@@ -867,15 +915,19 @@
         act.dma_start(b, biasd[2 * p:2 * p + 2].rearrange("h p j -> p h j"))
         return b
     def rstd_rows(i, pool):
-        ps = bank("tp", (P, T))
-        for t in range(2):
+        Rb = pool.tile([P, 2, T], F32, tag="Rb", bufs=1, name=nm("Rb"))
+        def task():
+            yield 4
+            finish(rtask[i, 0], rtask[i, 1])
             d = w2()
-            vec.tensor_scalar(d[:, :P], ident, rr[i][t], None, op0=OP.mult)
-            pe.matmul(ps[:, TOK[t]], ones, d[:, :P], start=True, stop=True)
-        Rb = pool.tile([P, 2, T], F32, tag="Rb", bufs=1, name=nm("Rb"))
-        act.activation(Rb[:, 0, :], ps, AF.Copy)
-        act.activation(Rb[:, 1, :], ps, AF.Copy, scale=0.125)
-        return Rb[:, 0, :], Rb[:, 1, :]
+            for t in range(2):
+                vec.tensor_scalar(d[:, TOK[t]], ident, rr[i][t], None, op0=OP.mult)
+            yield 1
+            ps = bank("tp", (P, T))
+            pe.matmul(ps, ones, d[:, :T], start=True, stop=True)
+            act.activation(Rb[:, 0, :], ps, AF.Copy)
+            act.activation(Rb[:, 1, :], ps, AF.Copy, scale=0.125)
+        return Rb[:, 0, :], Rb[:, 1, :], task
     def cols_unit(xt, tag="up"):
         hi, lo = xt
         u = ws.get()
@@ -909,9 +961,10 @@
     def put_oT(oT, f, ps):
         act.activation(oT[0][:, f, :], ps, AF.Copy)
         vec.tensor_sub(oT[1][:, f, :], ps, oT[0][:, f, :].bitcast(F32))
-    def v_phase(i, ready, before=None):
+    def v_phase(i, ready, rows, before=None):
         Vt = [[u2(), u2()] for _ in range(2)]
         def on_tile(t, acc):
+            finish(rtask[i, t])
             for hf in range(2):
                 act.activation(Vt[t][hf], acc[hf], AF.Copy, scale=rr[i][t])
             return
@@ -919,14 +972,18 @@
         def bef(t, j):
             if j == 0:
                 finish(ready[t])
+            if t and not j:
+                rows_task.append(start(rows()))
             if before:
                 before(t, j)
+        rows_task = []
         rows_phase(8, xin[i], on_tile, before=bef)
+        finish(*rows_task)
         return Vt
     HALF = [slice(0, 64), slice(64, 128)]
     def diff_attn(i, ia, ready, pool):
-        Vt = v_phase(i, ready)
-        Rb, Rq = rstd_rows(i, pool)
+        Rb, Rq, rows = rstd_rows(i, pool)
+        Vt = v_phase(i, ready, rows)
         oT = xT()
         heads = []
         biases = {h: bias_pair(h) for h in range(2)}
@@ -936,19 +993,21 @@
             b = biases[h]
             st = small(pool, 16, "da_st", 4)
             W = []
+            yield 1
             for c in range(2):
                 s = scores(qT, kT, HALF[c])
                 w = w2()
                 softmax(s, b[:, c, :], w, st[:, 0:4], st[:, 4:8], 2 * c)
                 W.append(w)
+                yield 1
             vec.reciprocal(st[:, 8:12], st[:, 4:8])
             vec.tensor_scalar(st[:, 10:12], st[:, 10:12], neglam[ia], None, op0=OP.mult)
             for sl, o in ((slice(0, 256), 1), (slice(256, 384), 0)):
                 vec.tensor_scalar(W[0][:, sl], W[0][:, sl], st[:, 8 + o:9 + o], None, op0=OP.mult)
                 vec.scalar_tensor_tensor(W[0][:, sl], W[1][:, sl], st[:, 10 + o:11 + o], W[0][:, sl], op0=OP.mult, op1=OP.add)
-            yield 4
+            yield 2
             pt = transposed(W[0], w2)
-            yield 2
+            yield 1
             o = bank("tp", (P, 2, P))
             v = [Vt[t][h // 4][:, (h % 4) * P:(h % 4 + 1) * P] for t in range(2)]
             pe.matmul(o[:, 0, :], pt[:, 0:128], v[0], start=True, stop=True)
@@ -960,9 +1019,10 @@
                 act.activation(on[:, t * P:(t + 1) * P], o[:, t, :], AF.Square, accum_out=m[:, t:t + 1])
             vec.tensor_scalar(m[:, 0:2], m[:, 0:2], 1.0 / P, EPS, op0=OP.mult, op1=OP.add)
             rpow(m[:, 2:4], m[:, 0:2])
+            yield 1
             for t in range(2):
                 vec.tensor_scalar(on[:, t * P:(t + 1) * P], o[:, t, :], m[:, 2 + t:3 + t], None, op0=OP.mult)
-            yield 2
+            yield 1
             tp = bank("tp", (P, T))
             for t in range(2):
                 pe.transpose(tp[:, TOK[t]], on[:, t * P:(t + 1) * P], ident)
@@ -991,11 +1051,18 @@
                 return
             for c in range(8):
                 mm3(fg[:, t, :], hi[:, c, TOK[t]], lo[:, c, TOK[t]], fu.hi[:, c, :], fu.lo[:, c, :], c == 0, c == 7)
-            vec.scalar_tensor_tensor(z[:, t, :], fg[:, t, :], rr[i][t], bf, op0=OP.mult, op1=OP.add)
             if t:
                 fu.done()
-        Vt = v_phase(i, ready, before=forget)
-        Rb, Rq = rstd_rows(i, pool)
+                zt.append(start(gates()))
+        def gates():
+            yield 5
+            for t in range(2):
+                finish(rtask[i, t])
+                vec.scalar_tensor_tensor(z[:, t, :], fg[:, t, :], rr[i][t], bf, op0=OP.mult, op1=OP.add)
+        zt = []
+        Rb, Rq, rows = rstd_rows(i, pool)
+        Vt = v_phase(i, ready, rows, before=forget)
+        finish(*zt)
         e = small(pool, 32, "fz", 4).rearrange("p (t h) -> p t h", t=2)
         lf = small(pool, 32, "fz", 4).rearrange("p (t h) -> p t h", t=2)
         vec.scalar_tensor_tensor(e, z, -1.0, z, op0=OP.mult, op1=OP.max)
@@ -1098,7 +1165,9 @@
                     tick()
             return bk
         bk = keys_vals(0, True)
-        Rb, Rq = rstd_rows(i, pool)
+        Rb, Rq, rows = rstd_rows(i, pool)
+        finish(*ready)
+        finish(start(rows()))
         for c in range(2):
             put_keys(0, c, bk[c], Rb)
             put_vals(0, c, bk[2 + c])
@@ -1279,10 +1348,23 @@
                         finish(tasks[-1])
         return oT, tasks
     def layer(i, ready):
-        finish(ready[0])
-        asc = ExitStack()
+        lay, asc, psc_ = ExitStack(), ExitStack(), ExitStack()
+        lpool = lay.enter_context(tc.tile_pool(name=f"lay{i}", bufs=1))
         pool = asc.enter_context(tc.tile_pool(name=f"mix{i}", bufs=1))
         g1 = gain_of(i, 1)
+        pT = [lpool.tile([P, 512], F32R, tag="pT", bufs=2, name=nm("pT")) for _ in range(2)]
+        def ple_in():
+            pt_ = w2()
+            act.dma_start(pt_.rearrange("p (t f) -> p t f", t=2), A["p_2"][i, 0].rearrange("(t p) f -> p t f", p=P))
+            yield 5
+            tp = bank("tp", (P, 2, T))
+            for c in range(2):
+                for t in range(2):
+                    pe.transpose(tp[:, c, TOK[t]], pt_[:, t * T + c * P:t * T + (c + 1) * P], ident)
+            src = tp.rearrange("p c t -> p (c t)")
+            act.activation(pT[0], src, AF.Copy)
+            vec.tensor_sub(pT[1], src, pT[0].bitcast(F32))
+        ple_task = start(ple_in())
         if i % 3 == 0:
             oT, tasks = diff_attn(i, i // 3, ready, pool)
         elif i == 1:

__________

WHAT YOU NEED TO DO ▸ Please write the data above out again, exactly the same.

ANSWER BELOW ▸
@@ -867,15 +915,19 @@
         act.dma_start(b, biasd[2 * p:2 * p + 2].rearrange("h p j -> p h j"))
         return b
     def rstd_rows(i, pool):
-        ps = bank("tp", (P, T))
-        for t in range(2):
+        Rb = pool.tile([P, 2, T], F32, tag="Rb", bufs=1, name=nm("Rb"))
+        def task():
+            yield 4
+            finish(rtask[i, 0], rtask[i, 1])
             d = w2()
-            vec.tensor_scalar(d[:, :P], ident, rr[i][t], None, op0=OP.mult)
-            pe.matmul(ps[:, TOK[t]], ones, d[:, :P], start=True, stop=True)
-        Rb = pool.tile([P, 2, T], F32, tag="Rb", bufs=1, name=nm("Rb"))
-        act.activation(Rb[:, 0, :], ps, AF.Copy)
-        act.activation(Rb[:, 1, :], ps, AF.Copy, scale=0.125)
-        return Rb[:, 0, :], Rb[:, 1, :]
+            for t in range(2):
+                vec.tensor_scalar(d[:, TOK[t]], ident, rr[i][t], None, op0=OP.mult)
+            yield 1
+            ps = bank("tp", (P, T))
+            pe.matmul(ps, ones, d[:, :T], start=True, stop=True)
+            act.activation(Rb[:, 0, :], ps, AF.Copy)
+            act.activation(Rb[:, 1, :], ps, AF.Copy, scale=0.125)
+        return Rb[:, 0, :], Rb[:, 1, :], task
     def cols_unit(xt, tag="up"):
         hi, lo = xt
         u = ws.get()
@@ -909,9 +961,10 @@
     def put_oT(oT, f, ps):
         act.activation(oT[0][:, f, :], ps, AF.Copy)
         vec.tensor_sub(oT[1][:, f, :], ps, oT[0][:, f, :].bitcast(F32))
-    def v_phase(i, ready, before=None):
+    def v_phase(i, ready, rows, before=None):
         Vt = [[u2(), u2()] for _ in range(2)]
         def on_tile(t, acc):
+            finish(rtask[i, t])
             for hf in range(2):
                 act.activation(Vt[t][hf], acc[hf], AF.Copy, scale=rr[i][t])
             return
@@ -919,14 +972,18 @@
         def bef(t, j):
             if j == 0:
                 finish(ready[t])
+            if t and not j:
+                rows_task.append(start(rows()))
             if before:
                 before(t, j)
+        rows_task = []
         rows_phase(8, xin[i], on_tile, before=bef)
+        finish(*rows_task)
         return Vt
     HALF = [slice(0, 64), slice(64, 128)]
     def diff_attn(i, ia, ready, pool):
-        Vt = v_phase(i, ready)
-        Rb, Rq = rstd_rows(i, pool)
+        Rb, Rq, rows = rstd_rows(i, pool)
+        Vt = v_phase(i, ready, rows)
         oT = xT()
         heads = []
         biases = {h: bias_pair(h) for h in range(2)}
@@ -936,19 +993,21 @@
             b = biases[h]
             st = small(pool, 16, "da_st", 4)
             W = []
+            yield 1
             for c in range(2):
                 s = scores(qT, kT, HALF[c])
                 w = w2()
                 softmax(s, b[:, c, :], w, st[:, 0:4], st[:, 4:8], 2 * c)
                 W.append(w)
+                yield 1
             vec.reciprocal(st[:, 8:12], st[:, 4:8])
             vec.tensor_scalar(st[:, 10:12], st[:, 10:12], neglam[ia], None, op0=OP.mult)
             for sl, o in ((slice(0, 256), 1), (slice(256, 384), 0)):
                 vec.tensor_scalar(W[0][:, sl], W[0][:, sl], st[:, 8 + o:9 + o], None, op0=OP.mult)
                 vec.scalar_tensor_tensor(W[0][:, sl], W[1][:, sl], st[:, 10 + o:11 + o], W[0][:, sl], op0=OP.mult, op1=OP.add)
-            yield 4
+            yield 2
             pt = transposed(W[0], w2)
-            yield 2
+            yield 1
             o = bank("tp", (P, 2, P))
             v = [Vt[t][h // 4][:, (h % 4) * P:(h % 4 + 1) * P] for t in range(2)]
             pe.matmul(o[:, 0, :], pt[:, 0:128], v[0], start=True, stop=True)
@@ -960,9 +1019,10 @@
                 act.activation(on[:, t * P:(t + 1) * P], o[:, t, :], AF.Square, accum_out=m[:, t:t + 1])
             vec.tensor_scalar(m[:, 0:2], m[:, 0:2], 1.0 / P, EPS, op0=OP.mult, op1=OP.add)
             rpow(m[:, 2:4], m[:, 0:2])
+            yield 1
             for t in range(2):
                 vec.tensor_scalar(on[:, t * P:(t + 1) * P], o[:, t, :], m[:, 2 + t:3 + t], None, op0=OP.mult)
-            yield 2
+            yield 1
             tp = bank("tp", (P, T))
             for t in range(2):
                 pe.transpose(tp[:, TOK[t]], on[:, t * P:(t + 1) * P], ident)
@@ -991,11 +1051,18 @@
                 return
             for c in range(8):
                 mm3(fg[:, t, :], hi[:, c, TOK[t]], lo[:, c, TOK[t]], fu.hi[:, c, :], fu.lo[:, c, :], c == 0, c == 7)
-            vec.scalar_tensor_tensor(z[:, t, :], fg[:, t, :], rr[i][t], bf, op0=OP.mult, op1=OP.add)
             if t:
                 fu.done()
-        Vt = v_phase(i, ready, before=forget)
-        Rb, Rq = rstd_rows(i, pool)
+                zt.append(start(gates()))
+        def gates():
+            yield 5
+            for t in range(2):
+                finish(rtask[i, t])
+                vec.scalar_tensor_tensor(z[:, t, :], fg[:, t, :], rr[i][t], bf, op0=OP.mult, op1=OP.add)
+        zt = []
+        Rb, Rq, rows = rstd_rows(i, pool)
+        Vt = v_phase(i, ready, rows, before=forget)
+        finish(*zt)
         e = small(pool, 32, "fz", 4).rearrange("p (t h) -> p t h", t=2)
         lf = small(pool, 32, "fz", 4).rearrange("p (t h) -> p t h", t=2)
         vec.scalar_tensor_tensor(e, z, -1.0, z, op0=OP.mult, op1=OP.max)
@@ -1098,7 +1165,9 @@
                     tick()
             return bk
         bk = keys_vals(0, True)
-        Rb, Rq = rstd_rows(i, pool)
+        Rb, Rq, rows = rstd_rows(i, pool)
+        finish(*ready)
+        finish(start(rows()))
         for c in range(2):
             put_keys(0, c, bk[c], Rb)
             put_vals(0, c, bk[2 + c])
@@ -1279,10 +1348,23 @@
                         finish(tasks[-1])
         return oT, tasks
     def layer(i, ready):
-        finish(ready[0])
-        asc = ExitStack()
+        lay, asc, psc_ = ExitStack(), ExitStack(), ExitStack()
+        lpool = lay.enter_context(tc.tile_pool(name=f"lay{i}", bufs=1))
         pool = asc.enter_context(tc.tile_pool(name=f"mix{i}", bufs=1))
         g1 = gain_of(i, 1)
+        pT = [lpool.tile([P, 512], F32R, tag="pT", bufs=2, name=nm("pT")) for _ in range(2)]
+        def ple_in():
+            pt_ = w2()
+            act.dma_start(pt_.rearrange("p (t f) -> p t f", t=2), A["p_2"][i, 0].rearrange("(t p) f -> p t f", p=P))
+            yield 5
+            tp = bank("tp", (P, 2, T))
+            for c in range(2):
+                for t in range(2):
+                    pe.transpose(tp[:, c, TOK[t]], pt_[:, t * T + c * P:t * T + (c + 1) * P], ident)
+            src = tp.rearrange("p c t -> p (c t)")
+            act.activation(pT[0], src, AF.Copy)
+            vec.tensor_sub(pT[1], src, pT[0].bitcast(F32))
+        ple_task = start(ple_in())
         if i % 3 == 0:
             oT, tasks = diff_attn(i, i // 3, ready, pool)
         elif i == 1:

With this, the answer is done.